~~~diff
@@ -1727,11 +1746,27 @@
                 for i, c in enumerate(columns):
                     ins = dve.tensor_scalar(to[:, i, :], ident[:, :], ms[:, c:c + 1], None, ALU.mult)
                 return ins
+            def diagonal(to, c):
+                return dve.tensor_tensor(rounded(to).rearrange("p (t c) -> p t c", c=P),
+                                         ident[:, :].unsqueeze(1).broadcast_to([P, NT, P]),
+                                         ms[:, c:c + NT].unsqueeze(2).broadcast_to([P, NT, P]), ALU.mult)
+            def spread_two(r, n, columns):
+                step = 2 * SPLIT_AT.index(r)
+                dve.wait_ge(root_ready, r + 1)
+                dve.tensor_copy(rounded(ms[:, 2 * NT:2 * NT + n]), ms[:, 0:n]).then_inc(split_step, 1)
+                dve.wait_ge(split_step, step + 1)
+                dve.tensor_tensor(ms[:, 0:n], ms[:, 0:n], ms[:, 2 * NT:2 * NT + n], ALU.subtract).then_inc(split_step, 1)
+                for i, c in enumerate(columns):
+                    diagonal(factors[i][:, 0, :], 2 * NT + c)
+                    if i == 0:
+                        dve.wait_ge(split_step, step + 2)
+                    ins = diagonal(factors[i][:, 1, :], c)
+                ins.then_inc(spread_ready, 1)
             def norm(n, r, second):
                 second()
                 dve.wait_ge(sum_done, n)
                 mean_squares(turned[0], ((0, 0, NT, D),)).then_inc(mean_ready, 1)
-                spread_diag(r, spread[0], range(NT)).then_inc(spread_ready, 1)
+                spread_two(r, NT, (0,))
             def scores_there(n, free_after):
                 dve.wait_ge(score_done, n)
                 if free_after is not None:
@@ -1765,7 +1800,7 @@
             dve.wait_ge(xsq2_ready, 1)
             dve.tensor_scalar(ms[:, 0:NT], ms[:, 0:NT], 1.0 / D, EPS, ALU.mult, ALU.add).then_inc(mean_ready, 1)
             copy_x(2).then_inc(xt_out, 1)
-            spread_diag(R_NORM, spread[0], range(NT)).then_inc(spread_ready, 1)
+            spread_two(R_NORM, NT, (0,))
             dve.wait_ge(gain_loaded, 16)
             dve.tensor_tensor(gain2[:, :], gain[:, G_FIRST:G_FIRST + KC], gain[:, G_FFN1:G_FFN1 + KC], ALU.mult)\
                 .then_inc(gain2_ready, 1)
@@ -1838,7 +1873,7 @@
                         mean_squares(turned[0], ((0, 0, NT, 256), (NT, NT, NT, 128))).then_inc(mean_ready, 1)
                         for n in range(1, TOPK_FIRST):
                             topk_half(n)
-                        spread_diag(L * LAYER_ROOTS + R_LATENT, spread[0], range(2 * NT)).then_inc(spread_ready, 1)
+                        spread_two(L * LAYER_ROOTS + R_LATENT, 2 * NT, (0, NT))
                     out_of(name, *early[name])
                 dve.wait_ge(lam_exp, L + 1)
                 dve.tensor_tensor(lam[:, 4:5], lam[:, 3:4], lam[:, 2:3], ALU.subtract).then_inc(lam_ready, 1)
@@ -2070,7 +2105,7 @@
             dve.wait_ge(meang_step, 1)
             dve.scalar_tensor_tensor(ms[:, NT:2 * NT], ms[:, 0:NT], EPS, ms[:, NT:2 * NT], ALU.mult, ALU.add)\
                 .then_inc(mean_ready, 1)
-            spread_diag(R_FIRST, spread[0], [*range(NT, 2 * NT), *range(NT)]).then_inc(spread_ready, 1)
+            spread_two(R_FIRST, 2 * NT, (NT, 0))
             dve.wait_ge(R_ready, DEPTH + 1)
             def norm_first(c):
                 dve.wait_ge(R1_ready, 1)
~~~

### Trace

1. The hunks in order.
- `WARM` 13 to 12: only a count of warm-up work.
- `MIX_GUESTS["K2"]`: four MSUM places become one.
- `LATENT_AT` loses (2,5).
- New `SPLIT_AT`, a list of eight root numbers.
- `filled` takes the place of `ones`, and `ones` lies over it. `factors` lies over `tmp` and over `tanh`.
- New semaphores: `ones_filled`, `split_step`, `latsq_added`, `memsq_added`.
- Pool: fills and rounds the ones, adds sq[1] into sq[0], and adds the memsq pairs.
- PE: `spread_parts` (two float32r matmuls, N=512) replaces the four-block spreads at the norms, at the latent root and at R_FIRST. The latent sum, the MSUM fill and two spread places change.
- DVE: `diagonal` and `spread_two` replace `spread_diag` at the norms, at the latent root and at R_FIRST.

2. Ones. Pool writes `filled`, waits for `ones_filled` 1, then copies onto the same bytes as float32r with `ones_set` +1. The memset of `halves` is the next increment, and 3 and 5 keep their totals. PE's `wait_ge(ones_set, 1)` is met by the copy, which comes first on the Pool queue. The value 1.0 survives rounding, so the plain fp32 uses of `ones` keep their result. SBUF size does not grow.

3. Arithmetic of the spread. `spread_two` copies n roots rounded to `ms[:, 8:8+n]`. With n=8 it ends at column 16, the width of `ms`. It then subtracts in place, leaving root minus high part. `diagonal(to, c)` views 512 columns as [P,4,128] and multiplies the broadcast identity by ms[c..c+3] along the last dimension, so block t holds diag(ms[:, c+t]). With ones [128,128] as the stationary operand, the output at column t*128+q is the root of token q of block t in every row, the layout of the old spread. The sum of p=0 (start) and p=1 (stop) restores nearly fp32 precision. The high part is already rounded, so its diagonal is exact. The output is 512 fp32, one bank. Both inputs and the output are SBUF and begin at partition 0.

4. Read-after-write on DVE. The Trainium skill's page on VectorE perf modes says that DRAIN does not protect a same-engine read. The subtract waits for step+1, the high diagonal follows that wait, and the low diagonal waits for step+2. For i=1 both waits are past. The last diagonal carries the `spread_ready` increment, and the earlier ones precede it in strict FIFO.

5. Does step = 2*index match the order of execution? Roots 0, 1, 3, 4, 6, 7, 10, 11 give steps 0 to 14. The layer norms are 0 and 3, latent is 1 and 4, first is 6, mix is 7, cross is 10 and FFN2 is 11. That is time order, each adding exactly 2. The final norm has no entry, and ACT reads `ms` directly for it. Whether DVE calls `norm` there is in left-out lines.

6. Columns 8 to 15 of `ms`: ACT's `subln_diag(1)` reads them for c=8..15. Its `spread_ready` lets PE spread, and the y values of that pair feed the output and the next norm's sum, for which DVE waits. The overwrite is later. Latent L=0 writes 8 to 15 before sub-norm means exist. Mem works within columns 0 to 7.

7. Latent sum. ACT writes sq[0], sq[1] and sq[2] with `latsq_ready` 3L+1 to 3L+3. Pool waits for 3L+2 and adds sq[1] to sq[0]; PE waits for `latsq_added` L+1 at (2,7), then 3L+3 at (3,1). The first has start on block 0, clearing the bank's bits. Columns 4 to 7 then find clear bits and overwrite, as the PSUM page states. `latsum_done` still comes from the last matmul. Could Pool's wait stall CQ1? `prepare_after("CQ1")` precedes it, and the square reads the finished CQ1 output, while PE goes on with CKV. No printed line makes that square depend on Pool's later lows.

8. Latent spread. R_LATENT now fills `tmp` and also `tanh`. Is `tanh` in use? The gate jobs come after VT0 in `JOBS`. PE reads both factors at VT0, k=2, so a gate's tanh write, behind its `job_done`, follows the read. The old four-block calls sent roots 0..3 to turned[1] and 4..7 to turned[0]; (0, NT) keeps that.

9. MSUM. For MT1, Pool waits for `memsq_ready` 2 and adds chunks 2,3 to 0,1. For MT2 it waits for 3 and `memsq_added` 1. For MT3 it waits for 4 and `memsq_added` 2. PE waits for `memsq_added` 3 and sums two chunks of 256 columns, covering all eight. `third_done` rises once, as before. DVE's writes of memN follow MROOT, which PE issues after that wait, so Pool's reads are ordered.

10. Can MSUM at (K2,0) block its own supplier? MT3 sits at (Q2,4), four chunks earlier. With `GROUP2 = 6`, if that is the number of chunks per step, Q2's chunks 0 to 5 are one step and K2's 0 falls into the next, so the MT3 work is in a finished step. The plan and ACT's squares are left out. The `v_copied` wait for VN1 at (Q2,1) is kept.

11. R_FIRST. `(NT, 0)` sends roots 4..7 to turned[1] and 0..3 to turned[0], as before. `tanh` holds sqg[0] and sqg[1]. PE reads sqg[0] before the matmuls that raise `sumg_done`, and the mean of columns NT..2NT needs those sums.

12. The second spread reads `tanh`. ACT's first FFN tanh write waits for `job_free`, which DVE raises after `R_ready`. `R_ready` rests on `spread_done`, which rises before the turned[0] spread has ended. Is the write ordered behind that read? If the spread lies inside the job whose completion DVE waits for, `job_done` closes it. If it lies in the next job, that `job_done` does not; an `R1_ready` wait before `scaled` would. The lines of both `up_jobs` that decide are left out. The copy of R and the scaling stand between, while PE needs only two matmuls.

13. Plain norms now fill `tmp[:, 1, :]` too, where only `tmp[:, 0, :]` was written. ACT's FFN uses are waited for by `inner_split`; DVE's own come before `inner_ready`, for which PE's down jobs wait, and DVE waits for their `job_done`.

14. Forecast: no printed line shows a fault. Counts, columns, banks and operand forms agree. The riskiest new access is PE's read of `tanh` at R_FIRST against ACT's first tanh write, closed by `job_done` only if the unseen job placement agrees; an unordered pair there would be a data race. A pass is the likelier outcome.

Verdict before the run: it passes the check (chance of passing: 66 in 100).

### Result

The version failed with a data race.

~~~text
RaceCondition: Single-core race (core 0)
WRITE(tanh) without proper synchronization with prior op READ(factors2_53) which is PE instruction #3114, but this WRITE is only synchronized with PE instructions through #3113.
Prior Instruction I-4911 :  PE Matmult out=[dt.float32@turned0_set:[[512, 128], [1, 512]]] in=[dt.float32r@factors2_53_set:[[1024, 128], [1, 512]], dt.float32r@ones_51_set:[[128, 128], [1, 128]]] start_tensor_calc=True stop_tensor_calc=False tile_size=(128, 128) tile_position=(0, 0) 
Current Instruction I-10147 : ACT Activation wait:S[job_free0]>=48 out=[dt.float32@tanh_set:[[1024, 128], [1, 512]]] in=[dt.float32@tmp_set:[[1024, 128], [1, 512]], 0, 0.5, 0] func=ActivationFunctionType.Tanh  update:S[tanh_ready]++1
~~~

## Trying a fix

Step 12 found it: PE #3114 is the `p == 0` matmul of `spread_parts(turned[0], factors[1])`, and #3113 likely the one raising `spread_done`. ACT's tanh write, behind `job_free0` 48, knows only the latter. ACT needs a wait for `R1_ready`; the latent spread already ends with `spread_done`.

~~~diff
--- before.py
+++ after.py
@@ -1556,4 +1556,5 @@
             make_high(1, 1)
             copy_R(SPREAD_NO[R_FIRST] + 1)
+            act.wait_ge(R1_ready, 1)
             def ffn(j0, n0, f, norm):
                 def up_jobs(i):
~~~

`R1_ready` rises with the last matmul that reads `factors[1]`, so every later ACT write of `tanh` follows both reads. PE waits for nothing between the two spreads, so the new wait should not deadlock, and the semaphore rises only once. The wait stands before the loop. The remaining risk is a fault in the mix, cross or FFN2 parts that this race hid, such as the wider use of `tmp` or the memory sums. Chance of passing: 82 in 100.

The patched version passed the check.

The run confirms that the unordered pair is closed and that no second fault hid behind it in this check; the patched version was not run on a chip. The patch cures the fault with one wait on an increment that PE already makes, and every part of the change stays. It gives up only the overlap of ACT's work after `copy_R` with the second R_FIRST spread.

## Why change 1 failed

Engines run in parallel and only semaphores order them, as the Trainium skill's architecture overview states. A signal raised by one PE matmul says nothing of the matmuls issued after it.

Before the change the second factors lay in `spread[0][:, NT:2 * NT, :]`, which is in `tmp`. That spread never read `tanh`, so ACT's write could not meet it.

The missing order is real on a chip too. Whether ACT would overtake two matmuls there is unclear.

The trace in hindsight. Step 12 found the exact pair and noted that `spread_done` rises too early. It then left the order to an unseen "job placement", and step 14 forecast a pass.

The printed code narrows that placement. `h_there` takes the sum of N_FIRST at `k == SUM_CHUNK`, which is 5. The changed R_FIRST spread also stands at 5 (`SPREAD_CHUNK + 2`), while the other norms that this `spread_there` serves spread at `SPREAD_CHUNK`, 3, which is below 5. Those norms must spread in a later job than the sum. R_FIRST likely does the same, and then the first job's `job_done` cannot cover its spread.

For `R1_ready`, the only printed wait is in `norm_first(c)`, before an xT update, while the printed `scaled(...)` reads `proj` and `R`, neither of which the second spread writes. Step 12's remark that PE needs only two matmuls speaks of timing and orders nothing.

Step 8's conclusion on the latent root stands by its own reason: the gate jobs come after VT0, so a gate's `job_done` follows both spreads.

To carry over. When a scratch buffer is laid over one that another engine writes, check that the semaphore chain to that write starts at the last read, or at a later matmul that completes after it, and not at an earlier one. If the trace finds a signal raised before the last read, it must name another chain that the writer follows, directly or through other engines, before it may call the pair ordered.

+-------+

• **Instructions for the task**:
From the line holding "6. Columns 8" to the line holding "8. Latent spread.", inclusive, restate each line above exactly as written.

• **Final answer**:
6. Columns 8 to 15 of `ms`: ACT's `subln_diag(1)` reads them for c=8..15. Its `spread_ready` lets PE spread, and the y values of that pair feed the output and the next norm's sum, for which DVE waits. The overwrite is later. Latent L=0 writes 8 to 15 before sub-norm means exist. Mem works within columns 0 to 7.

7. Latent sum. ACT writes sq[0], sq[1] and sq[2] with `latsq_ready` 3L+1 to 3L+3. Pool waits for 3L+2 and adds sq[1] to sq[0]; PE waits for `latsq_added` L+1 at (2,7), then 3L+3 at (3,1). The first has start on block 0, clearing the bank's bits. Columns 4 to 7 then find clear bits and overwrite, as the PSUM page states. `latsum_done` still comes from the last matmul. Could Pool's wait stall CQ1? `prepare_after("CQ1")` precedes it, and the square reads the finished CQ1 output, while PE goes on with CKV. No printed line makes that square depend on Pool's later lows.

8. Latent spread. R_LATENT now fills `tmp` and also `tanh`. Is `tanh` in use? The gate jobs come after VT0 in `JOBS`. PE reads both factors at VT0, k=2, so a gate's tanh write, behind its `job_done`, follows the read. The old four-block calls sent roots 0..3 to turned[1] and 4..7 to turned[0]; (0, NT) keeps that.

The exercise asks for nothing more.